[Work to be completed]: What lines below mention the word "skipped"? Copy each one.

╭─ Source material

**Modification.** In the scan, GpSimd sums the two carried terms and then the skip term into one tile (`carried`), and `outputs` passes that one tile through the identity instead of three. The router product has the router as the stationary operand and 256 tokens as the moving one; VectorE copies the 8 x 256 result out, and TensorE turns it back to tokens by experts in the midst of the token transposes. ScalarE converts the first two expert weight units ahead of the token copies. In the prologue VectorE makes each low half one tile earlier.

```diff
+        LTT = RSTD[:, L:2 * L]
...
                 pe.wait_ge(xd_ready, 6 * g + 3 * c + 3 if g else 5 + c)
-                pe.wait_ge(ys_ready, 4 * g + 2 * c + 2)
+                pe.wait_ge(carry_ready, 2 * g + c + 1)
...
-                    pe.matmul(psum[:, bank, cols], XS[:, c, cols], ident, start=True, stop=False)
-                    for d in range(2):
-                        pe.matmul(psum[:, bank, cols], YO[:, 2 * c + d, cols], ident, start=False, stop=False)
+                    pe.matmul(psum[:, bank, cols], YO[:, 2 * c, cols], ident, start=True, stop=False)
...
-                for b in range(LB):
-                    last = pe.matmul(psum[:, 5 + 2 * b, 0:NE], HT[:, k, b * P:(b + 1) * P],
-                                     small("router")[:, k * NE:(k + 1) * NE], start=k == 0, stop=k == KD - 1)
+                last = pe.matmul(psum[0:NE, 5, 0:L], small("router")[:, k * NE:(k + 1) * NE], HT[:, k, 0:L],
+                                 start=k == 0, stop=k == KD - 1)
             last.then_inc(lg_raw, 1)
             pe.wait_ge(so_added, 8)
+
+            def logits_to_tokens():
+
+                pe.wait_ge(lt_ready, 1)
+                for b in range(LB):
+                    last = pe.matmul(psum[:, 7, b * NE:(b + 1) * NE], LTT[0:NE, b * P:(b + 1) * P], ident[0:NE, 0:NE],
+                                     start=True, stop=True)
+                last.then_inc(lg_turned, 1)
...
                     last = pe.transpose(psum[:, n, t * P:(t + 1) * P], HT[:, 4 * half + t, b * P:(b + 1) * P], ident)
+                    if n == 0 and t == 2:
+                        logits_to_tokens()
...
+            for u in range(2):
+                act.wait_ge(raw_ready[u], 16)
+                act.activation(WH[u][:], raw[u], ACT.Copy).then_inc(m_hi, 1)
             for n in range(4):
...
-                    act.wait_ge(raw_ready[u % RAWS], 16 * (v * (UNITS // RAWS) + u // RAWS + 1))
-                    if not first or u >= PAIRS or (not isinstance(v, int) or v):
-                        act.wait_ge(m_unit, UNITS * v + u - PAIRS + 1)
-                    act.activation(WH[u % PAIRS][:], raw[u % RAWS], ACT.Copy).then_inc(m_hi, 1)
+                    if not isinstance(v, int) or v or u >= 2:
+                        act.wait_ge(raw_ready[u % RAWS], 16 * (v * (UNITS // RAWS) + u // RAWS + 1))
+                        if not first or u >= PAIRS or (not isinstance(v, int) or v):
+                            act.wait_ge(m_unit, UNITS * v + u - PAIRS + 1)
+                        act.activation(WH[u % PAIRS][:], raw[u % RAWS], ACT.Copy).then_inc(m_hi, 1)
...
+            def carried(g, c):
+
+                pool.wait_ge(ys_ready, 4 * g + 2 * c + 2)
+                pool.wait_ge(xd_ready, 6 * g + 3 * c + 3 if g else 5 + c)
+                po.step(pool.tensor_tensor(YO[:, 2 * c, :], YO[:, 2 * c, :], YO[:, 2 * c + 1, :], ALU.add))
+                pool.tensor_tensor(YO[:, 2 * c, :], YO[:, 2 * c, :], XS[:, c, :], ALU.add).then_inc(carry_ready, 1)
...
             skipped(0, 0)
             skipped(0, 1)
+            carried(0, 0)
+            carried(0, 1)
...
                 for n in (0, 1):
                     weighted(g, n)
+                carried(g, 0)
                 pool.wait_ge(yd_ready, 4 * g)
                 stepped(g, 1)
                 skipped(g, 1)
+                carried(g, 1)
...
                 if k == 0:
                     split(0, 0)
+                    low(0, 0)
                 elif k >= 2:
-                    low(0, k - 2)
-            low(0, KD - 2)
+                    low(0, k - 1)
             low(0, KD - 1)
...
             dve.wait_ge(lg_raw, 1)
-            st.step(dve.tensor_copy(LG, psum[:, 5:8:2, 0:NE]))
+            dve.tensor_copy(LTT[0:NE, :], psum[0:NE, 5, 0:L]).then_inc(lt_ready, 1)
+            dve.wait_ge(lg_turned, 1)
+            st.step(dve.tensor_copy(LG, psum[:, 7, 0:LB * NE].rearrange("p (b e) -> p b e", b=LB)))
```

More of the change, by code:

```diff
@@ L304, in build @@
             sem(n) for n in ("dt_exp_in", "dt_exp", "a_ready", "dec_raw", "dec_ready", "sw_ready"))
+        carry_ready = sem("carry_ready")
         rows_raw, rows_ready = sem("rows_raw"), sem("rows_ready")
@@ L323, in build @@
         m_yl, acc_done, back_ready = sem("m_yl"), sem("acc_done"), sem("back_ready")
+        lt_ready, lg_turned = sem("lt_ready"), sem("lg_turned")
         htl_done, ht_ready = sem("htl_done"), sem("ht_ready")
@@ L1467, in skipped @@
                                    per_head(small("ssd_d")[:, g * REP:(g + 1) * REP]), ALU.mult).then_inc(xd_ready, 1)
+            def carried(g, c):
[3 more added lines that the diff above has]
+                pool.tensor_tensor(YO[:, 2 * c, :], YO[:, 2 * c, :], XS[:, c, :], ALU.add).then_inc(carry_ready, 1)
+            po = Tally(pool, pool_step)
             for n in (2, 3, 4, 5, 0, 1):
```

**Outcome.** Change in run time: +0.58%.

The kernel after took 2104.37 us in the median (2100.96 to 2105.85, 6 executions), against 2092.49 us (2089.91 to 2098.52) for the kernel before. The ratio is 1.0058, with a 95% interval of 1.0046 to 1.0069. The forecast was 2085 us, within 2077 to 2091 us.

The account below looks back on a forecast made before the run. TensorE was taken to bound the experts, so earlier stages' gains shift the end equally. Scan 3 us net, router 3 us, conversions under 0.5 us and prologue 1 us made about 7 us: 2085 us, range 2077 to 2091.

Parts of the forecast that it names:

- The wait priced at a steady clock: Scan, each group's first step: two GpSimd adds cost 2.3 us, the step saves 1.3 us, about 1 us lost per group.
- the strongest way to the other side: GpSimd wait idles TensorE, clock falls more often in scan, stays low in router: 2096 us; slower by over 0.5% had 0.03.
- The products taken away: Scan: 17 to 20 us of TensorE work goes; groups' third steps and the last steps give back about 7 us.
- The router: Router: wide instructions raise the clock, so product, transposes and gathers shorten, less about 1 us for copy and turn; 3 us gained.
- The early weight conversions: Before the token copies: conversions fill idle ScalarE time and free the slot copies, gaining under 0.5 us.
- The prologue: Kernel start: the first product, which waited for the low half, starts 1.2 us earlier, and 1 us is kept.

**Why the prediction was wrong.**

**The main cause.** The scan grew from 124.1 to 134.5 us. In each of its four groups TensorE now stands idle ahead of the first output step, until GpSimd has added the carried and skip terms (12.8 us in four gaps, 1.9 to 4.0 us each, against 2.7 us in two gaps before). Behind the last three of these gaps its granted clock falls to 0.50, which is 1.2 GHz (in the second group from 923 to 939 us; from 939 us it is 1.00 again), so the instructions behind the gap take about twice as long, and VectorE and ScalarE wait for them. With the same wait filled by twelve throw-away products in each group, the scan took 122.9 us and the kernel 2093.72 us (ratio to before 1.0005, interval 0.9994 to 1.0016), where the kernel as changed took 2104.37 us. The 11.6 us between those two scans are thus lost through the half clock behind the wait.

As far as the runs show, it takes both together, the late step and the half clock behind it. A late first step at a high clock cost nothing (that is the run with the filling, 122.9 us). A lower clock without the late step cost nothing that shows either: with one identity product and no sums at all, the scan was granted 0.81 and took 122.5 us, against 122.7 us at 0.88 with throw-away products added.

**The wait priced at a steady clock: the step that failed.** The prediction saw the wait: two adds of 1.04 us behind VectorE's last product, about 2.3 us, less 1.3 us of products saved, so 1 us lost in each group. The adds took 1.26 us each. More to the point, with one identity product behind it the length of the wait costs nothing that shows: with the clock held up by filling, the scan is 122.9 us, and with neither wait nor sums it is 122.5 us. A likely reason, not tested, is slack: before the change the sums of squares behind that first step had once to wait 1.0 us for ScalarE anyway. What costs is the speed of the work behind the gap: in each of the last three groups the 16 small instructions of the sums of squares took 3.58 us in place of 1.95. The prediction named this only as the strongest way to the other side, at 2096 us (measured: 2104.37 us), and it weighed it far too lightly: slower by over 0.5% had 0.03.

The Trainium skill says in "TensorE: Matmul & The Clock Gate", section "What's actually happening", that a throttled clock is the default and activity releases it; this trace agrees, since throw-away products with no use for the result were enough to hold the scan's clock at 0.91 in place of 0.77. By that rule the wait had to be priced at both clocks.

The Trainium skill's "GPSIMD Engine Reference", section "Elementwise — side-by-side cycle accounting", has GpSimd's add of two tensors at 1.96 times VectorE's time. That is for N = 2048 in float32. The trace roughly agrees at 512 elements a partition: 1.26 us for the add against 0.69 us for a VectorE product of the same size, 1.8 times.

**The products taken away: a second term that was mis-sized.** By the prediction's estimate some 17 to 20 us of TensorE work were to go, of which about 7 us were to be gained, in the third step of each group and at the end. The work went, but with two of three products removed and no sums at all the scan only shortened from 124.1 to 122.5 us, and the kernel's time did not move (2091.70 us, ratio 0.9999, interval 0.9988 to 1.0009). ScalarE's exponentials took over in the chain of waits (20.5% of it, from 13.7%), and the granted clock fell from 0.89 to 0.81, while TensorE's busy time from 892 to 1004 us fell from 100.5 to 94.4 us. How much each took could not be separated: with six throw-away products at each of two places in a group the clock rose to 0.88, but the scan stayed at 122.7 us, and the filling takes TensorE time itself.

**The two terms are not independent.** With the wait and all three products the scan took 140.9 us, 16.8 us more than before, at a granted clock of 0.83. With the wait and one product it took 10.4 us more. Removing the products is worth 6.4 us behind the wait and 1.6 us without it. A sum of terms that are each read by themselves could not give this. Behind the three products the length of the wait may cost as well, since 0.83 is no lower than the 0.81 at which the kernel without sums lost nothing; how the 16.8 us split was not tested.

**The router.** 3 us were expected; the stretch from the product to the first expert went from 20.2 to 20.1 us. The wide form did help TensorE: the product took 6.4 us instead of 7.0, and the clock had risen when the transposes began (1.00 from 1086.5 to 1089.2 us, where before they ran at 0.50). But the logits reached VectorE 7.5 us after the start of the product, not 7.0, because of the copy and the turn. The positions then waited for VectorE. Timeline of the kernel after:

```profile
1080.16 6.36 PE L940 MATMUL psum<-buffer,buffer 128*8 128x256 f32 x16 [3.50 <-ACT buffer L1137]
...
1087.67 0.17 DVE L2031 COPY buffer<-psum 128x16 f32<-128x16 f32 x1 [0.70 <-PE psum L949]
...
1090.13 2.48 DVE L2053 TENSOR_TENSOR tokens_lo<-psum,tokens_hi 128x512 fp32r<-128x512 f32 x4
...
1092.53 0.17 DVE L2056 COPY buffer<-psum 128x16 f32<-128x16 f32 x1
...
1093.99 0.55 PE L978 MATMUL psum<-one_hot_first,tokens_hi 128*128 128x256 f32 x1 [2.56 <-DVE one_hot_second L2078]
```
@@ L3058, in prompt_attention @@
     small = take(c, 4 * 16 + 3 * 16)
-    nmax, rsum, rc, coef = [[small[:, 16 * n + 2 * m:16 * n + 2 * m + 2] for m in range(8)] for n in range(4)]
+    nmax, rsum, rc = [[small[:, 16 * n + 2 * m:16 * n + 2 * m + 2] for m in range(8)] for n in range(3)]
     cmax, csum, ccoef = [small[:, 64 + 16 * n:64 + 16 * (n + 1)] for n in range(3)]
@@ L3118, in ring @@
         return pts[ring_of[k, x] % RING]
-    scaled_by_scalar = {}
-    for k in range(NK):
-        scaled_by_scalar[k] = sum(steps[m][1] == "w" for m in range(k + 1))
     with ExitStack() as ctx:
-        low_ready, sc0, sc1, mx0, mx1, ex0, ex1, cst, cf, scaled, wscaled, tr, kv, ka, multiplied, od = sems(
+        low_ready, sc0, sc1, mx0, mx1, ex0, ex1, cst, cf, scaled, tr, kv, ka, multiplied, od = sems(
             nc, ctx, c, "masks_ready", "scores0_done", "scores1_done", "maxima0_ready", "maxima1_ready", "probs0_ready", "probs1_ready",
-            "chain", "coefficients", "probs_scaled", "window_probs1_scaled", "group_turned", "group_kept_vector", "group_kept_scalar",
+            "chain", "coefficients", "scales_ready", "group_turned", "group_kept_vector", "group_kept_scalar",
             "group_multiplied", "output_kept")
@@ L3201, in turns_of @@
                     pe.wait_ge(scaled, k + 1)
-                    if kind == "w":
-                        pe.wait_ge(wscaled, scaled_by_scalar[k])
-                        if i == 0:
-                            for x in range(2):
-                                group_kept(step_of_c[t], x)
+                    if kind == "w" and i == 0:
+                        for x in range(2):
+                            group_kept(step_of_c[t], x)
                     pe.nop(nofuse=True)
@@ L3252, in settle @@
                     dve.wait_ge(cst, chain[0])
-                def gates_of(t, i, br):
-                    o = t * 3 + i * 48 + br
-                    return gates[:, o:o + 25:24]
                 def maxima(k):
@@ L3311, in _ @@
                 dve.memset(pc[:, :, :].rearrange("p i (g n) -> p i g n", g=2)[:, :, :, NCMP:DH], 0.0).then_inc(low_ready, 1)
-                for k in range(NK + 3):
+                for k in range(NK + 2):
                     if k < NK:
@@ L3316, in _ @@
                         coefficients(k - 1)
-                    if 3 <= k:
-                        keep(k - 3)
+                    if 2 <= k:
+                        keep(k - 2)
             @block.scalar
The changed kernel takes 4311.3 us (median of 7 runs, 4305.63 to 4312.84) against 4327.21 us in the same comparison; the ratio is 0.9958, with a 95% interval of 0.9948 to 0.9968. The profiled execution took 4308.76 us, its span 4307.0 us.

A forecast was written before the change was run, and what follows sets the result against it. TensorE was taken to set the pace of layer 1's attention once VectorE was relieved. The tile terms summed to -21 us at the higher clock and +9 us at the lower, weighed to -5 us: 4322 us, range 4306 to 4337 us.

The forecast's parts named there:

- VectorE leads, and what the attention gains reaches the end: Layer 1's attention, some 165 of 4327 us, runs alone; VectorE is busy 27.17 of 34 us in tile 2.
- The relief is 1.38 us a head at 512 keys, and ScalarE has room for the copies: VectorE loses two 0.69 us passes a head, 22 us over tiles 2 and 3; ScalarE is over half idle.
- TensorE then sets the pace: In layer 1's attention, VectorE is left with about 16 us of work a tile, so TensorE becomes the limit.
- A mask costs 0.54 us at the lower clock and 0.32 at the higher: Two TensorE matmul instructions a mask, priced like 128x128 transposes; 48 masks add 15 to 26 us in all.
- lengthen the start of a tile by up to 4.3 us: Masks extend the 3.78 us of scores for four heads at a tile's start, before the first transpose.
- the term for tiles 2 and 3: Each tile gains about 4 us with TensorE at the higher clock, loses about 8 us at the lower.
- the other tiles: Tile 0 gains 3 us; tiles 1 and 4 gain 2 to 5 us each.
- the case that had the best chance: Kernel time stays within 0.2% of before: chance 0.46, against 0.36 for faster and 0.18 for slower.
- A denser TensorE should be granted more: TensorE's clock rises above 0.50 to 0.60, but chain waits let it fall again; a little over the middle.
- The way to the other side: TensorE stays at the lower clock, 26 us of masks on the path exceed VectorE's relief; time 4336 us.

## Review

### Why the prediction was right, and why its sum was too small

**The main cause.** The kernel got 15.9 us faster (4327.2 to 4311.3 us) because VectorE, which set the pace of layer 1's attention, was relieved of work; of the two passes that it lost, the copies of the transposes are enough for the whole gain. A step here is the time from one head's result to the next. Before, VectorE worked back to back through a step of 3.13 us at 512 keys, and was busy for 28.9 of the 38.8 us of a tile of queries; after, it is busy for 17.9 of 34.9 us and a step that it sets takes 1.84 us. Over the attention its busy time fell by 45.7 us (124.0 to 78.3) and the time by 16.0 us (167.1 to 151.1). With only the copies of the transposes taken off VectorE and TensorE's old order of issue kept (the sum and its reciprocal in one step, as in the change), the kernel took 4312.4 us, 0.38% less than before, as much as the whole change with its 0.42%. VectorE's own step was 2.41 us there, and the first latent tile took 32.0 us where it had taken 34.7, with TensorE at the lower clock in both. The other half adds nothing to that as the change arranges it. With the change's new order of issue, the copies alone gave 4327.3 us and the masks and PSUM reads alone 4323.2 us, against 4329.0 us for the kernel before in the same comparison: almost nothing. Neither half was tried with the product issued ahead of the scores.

╰─

[Completed task]:
             skipped(0, 0)
             skipped(0, 1)
                 skipped(g, 1)
@@ L1467, in skipped @@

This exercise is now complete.